THE PROBLEM
Every line in the records below between the one holding "mm(ps, a, H[kt], kt" and the one holding "B. a data race: two", inclusive, is to be set down exactly; all other lines are to be left out.

▬▬▬▬▬▬

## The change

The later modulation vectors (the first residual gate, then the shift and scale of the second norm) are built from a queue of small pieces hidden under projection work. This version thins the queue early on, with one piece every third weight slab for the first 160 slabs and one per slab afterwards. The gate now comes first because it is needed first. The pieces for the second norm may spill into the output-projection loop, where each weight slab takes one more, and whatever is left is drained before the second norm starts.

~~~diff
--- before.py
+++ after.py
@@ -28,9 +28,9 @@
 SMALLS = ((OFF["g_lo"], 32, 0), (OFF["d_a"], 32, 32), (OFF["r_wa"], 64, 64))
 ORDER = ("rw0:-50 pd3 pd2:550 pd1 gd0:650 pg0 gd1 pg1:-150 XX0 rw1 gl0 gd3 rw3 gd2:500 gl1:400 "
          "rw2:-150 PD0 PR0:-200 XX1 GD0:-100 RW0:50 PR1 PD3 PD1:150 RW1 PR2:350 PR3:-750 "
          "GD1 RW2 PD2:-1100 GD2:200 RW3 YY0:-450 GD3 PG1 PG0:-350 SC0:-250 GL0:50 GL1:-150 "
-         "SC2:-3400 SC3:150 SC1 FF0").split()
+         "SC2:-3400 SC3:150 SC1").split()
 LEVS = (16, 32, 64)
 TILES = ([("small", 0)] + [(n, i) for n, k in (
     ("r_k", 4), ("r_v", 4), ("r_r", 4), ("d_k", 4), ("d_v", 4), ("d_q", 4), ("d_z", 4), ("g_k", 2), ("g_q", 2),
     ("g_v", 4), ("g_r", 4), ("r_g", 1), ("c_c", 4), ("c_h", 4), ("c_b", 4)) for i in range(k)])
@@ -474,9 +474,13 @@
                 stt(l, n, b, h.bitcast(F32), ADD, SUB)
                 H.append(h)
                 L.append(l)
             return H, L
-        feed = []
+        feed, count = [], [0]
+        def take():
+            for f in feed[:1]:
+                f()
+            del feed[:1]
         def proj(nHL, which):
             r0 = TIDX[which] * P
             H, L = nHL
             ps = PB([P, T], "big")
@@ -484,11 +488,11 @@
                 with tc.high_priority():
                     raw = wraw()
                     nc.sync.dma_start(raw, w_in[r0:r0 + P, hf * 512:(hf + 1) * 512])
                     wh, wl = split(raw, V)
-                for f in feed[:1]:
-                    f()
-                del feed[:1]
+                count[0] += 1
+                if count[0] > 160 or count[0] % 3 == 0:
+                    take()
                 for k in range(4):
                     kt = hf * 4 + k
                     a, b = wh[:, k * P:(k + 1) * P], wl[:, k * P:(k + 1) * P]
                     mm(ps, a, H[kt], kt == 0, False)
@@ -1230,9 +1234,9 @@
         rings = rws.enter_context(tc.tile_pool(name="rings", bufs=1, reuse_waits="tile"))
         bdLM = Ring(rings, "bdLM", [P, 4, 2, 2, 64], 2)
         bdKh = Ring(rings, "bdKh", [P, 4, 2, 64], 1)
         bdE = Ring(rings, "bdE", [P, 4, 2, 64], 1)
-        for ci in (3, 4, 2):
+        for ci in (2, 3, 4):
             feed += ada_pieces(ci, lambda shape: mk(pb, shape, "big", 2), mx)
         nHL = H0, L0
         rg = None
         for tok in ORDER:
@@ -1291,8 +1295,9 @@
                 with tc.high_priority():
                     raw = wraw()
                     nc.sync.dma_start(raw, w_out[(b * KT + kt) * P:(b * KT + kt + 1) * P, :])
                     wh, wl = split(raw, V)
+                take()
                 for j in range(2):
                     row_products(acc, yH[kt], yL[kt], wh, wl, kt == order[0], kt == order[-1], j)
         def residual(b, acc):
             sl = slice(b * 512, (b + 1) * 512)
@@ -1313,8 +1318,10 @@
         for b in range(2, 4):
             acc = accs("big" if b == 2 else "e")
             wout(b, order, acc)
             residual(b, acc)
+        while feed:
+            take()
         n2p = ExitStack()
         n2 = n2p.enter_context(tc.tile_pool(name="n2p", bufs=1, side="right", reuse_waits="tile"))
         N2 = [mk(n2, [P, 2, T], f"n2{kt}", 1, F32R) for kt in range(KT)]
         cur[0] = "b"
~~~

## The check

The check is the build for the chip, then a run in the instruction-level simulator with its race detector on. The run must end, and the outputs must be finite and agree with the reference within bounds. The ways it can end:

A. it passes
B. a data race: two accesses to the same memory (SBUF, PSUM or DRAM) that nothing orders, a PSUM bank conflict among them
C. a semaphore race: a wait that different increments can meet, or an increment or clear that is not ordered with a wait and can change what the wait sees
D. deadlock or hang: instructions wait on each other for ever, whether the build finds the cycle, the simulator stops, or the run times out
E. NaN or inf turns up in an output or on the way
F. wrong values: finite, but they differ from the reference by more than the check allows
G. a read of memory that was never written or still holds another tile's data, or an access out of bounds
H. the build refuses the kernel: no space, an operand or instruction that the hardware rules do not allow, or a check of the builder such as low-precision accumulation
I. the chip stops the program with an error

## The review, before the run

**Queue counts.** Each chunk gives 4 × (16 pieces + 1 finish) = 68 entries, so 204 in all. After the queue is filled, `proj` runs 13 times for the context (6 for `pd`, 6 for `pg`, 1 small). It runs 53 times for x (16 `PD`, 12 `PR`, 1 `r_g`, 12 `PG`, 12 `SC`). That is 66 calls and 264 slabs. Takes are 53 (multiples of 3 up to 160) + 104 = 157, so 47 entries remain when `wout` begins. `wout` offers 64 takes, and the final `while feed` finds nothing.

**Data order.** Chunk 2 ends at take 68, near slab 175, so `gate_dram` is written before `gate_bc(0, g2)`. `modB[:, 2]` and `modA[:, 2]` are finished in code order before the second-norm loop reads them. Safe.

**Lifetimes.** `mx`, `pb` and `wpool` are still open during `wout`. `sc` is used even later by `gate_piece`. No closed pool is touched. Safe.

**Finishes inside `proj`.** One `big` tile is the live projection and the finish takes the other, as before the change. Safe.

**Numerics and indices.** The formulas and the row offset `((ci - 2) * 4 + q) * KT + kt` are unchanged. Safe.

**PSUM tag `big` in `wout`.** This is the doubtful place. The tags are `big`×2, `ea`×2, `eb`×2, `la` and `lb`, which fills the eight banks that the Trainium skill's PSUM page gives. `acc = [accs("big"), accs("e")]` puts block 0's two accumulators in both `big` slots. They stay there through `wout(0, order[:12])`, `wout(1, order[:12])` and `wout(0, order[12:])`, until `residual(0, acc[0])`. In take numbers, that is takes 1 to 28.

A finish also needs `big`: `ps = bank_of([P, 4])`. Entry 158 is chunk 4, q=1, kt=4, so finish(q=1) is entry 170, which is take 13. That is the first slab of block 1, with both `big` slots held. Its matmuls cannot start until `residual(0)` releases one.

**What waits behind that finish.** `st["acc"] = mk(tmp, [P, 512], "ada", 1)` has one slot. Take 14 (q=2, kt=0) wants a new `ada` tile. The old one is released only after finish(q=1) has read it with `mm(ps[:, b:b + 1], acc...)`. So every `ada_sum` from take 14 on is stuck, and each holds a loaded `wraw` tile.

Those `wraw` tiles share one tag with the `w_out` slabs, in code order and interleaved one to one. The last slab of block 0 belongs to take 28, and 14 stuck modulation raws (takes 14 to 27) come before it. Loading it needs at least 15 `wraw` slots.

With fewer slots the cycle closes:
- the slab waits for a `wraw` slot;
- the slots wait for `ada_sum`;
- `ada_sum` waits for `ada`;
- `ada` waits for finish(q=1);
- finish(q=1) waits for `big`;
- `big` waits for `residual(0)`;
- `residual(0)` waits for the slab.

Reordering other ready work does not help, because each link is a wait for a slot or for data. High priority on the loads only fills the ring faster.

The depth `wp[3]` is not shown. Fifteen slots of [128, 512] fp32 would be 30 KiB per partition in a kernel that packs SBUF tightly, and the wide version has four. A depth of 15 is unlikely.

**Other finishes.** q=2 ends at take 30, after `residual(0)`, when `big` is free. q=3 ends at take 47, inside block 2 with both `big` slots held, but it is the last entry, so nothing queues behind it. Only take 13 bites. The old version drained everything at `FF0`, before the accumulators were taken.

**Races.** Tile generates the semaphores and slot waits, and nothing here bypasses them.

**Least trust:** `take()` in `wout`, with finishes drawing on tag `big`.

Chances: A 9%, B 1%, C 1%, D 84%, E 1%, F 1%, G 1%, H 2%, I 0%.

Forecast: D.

▬▬▬▬▬▬

REPLY TO THE EXERCISE
                     mm(ps, a, H[kt], kt == 0, False)
@@ -1230,9 +1234,9 @@
         rings = rws.enter_context(tc.tile_pool(name="rings", bufs=1, reuse_waits="tile"))
         bdLM = Ring(rings, "bdLM", [P, 4, 2, 2, 64], 2)
         bdKh = Ring(rings, "bdKh", [P, 4, 2, 64], 1)
         bdE = Ring(rings, "bdE", [P, 4, 2, 64], 1)
-        for ci in (3, 4, 2):
+        for ci in (2, 3, 4):
             feed += ada_pieces(ci, lambda shape: mk(pb, shape, "big", 2), mx)
         nHL = H0, L0
         rg = None
         for tok in ORDER:
@@ -1291,8 +1295,9 @@
                 with tc.high_priority():
                     raw = wraw()
                     nc.sync.dma_start(raw, w_out[(b * KT + kt) * P:(b * KT + kt + 1) * P, :])
                     wh, wl = split(raw, V)
+                take()
                 for j in range(2):
                     row_products(acc, yH[kt], yL[kt], wh, wl, kt == order[0], kt == order[-1], j)
         def residual(b, acc):
             sl = slice(b * 512, (b + 1) * 512)
@@ -1313,8 +1318,10 @@
         for b in range(2, 4):
             acc = accs("big" if b == 2 else "e")
             wout(b, order, acc)
             residual(b, acc)
+        while feed:
+            take()
         n2p = ExitStack()
         n2 = n2p.enter_context(tc.tile_pool(name="n2p", bufs=1, side="right", reuse_waits="tile"))
         N2 = [mk(n2, [P, 2, T], f"n2{kt}", 1, F32R) for kt in range(KT)]
         cur[0] = "b"
~~~

## The check

The check is the build for the chip, then a run in the instruction-level simulator with its race detector on. The run must end, and the outputs must be finite and agree with the reference within bounds. The ways it can end:

A. it passes
B. a data race: two accesses to the same memory (SBUF, PSUM or DRAM) that nothing orders, a PSUM bank conflict among them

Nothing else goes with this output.